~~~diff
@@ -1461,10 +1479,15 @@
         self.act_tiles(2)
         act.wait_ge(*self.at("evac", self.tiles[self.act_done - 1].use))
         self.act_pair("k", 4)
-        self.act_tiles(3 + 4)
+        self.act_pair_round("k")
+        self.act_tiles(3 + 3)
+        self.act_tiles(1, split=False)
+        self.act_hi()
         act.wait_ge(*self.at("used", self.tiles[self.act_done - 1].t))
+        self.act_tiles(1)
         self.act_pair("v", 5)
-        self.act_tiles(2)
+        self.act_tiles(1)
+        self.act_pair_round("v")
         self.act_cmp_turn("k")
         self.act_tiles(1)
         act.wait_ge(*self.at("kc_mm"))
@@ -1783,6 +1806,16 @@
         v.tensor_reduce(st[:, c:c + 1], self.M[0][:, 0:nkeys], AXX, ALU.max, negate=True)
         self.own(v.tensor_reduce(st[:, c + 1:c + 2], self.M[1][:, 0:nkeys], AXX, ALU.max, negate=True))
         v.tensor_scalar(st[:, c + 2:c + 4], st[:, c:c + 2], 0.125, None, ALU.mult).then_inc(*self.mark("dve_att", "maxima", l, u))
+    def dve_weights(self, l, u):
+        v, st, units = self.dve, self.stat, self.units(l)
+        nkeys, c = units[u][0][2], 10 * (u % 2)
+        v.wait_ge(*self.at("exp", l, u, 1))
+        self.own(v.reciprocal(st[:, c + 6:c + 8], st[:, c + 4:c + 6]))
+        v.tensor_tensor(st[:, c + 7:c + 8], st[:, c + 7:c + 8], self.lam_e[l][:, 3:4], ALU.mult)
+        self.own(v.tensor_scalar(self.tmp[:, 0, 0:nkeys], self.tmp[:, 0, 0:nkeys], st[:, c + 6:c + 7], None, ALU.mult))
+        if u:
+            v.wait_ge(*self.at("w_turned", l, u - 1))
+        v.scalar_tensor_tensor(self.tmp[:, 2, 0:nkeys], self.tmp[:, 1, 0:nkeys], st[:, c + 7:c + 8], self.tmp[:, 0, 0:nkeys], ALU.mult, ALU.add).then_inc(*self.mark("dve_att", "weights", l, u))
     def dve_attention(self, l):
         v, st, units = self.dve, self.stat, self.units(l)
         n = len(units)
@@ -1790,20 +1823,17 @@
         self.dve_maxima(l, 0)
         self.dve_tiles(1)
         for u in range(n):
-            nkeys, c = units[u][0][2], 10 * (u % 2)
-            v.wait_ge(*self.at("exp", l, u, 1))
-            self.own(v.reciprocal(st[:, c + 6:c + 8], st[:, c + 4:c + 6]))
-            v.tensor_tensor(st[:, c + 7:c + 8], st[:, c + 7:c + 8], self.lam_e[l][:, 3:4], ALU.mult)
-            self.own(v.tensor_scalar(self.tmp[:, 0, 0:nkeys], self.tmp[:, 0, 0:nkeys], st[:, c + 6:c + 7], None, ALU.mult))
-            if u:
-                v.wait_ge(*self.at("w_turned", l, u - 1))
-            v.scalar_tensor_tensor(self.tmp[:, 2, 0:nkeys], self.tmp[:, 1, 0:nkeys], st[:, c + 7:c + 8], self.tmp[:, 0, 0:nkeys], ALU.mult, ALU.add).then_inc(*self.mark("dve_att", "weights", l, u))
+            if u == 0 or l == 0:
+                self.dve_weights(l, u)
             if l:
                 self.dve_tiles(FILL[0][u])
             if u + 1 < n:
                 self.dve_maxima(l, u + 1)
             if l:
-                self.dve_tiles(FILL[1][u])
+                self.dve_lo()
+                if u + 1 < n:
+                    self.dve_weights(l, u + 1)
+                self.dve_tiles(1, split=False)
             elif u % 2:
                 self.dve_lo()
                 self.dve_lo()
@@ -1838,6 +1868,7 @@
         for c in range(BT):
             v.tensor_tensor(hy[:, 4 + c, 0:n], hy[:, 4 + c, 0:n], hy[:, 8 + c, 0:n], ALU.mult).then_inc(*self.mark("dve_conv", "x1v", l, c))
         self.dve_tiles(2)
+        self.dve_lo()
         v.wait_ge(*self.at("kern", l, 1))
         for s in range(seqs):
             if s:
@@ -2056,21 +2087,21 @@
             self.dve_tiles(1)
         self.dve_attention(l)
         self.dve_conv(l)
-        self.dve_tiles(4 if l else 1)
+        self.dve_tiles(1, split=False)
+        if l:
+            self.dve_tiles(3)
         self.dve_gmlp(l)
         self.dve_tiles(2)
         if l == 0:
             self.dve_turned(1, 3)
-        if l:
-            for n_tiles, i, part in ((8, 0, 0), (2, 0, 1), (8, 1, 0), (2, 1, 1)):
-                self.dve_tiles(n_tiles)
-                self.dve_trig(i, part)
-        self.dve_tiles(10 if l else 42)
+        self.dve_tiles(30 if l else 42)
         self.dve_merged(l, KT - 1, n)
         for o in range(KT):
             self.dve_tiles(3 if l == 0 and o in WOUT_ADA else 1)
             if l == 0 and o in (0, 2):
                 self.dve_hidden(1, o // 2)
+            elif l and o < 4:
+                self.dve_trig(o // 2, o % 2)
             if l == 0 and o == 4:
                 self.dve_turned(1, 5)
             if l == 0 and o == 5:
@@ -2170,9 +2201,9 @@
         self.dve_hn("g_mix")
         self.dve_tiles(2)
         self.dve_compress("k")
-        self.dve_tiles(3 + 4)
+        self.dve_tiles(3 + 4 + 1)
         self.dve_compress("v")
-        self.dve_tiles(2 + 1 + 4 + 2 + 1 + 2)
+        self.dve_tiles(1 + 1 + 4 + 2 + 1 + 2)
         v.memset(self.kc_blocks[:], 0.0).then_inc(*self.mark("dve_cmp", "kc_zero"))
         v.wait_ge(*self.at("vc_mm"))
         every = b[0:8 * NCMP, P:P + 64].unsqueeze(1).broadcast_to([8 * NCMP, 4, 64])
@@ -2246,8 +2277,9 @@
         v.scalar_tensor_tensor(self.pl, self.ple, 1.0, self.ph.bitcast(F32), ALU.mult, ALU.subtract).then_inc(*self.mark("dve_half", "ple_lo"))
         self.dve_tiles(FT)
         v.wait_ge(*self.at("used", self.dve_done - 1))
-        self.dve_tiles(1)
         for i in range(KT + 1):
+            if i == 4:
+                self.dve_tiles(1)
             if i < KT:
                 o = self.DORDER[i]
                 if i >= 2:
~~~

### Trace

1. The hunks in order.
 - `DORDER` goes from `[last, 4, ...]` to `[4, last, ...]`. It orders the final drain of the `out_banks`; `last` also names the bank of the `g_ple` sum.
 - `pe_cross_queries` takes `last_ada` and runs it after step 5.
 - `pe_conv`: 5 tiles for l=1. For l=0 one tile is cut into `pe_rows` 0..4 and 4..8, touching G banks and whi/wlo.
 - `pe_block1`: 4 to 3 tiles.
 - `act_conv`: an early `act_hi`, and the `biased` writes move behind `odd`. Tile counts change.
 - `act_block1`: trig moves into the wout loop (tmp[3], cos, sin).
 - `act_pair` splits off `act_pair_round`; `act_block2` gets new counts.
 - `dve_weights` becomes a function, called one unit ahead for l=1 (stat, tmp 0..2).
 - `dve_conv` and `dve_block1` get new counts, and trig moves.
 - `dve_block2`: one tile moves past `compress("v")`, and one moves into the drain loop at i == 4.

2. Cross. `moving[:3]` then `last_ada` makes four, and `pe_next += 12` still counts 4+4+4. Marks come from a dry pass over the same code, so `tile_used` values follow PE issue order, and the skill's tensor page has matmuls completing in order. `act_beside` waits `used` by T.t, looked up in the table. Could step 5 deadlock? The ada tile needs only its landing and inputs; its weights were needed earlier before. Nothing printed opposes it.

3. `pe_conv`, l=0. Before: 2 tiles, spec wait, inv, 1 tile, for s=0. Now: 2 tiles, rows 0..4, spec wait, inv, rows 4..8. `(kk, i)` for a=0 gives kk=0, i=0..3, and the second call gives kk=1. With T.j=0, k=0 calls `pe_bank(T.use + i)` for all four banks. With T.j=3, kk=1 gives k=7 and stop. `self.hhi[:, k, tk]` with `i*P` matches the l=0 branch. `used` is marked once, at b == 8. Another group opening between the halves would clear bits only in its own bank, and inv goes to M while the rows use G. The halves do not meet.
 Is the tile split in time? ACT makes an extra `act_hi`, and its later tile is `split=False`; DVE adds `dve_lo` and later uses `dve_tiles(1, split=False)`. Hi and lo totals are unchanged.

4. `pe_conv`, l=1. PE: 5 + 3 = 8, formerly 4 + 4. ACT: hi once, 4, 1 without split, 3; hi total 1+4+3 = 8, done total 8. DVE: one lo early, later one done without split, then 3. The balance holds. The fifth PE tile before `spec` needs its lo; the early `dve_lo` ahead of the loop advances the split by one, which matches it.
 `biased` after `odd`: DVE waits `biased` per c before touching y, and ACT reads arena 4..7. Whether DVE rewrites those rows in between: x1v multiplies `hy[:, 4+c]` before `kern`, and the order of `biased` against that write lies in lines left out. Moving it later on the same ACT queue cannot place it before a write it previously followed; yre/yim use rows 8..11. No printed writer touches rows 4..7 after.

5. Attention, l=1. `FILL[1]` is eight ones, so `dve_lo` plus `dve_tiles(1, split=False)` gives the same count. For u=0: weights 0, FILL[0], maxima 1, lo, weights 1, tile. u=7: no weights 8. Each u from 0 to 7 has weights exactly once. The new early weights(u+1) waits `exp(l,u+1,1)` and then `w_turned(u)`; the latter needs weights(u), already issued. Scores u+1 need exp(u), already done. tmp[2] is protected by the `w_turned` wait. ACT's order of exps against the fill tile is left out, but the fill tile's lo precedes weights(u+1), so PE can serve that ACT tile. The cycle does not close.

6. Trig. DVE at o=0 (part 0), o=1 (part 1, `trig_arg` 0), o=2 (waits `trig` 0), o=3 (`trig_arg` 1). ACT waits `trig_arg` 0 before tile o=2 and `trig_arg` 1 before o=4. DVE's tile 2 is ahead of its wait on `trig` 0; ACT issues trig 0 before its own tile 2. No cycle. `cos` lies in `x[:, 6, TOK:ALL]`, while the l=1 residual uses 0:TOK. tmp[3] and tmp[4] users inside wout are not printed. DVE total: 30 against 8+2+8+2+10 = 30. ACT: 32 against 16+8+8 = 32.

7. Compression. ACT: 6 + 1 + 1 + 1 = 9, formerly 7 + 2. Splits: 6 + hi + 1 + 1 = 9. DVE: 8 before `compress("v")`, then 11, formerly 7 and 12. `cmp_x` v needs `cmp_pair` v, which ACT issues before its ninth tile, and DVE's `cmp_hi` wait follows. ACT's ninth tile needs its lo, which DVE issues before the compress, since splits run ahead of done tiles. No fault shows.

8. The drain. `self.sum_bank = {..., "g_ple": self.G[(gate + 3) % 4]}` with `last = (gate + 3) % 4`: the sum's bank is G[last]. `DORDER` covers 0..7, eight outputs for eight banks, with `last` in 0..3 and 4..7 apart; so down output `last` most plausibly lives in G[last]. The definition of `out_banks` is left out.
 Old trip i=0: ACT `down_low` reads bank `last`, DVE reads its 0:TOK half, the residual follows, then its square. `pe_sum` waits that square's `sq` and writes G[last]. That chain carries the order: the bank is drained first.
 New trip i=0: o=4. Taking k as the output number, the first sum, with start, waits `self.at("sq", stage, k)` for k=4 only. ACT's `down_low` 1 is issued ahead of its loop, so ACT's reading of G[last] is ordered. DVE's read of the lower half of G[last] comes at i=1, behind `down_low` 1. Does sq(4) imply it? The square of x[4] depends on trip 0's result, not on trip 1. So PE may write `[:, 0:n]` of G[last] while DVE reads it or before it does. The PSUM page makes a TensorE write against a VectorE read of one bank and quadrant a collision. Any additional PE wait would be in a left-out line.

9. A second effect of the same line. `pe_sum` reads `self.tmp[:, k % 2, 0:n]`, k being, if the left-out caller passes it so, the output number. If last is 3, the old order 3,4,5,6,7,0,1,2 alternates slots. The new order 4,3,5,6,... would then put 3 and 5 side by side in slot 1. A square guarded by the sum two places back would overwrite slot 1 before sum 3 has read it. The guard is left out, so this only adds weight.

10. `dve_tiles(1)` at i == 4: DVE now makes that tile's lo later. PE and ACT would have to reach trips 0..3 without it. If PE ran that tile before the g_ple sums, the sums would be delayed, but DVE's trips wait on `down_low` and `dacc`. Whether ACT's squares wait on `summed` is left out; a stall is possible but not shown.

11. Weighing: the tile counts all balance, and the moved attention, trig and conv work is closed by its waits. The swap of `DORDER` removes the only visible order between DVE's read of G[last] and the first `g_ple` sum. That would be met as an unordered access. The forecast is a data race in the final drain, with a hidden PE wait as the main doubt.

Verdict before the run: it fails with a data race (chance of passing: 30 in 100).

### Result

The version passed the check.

ASSIGNMENT »
Wherever the word "without" turns up in the material, copy the whole line.

THE ANSWER »
4. `pe_conv`, l=1. PE: 5 + 3 = 8, formerly 4 + 4. ACT: hi once, 4, 1 without split, 3; hi total 1+4+3 = 8, done total 8. DVE: one lo early, later one done without split, then 3. The balance holds. The fifth PE tile before `spec` needs its lo; the early `dve_lo` ahead of the loop advances the split by one, which matches it.
10. `dve_tiles(1)` at i == 4: DVE now makes that tile's lo later. PE and ACT would have to reach trips 0..3 without it. If PE ran that tile before the g_ple sums, the sums would be delayed, but DVE's trips wait on `down_low` and `dacc`. Whether ACT's squares wait on `summed` is left out; a stall is possible but not shown.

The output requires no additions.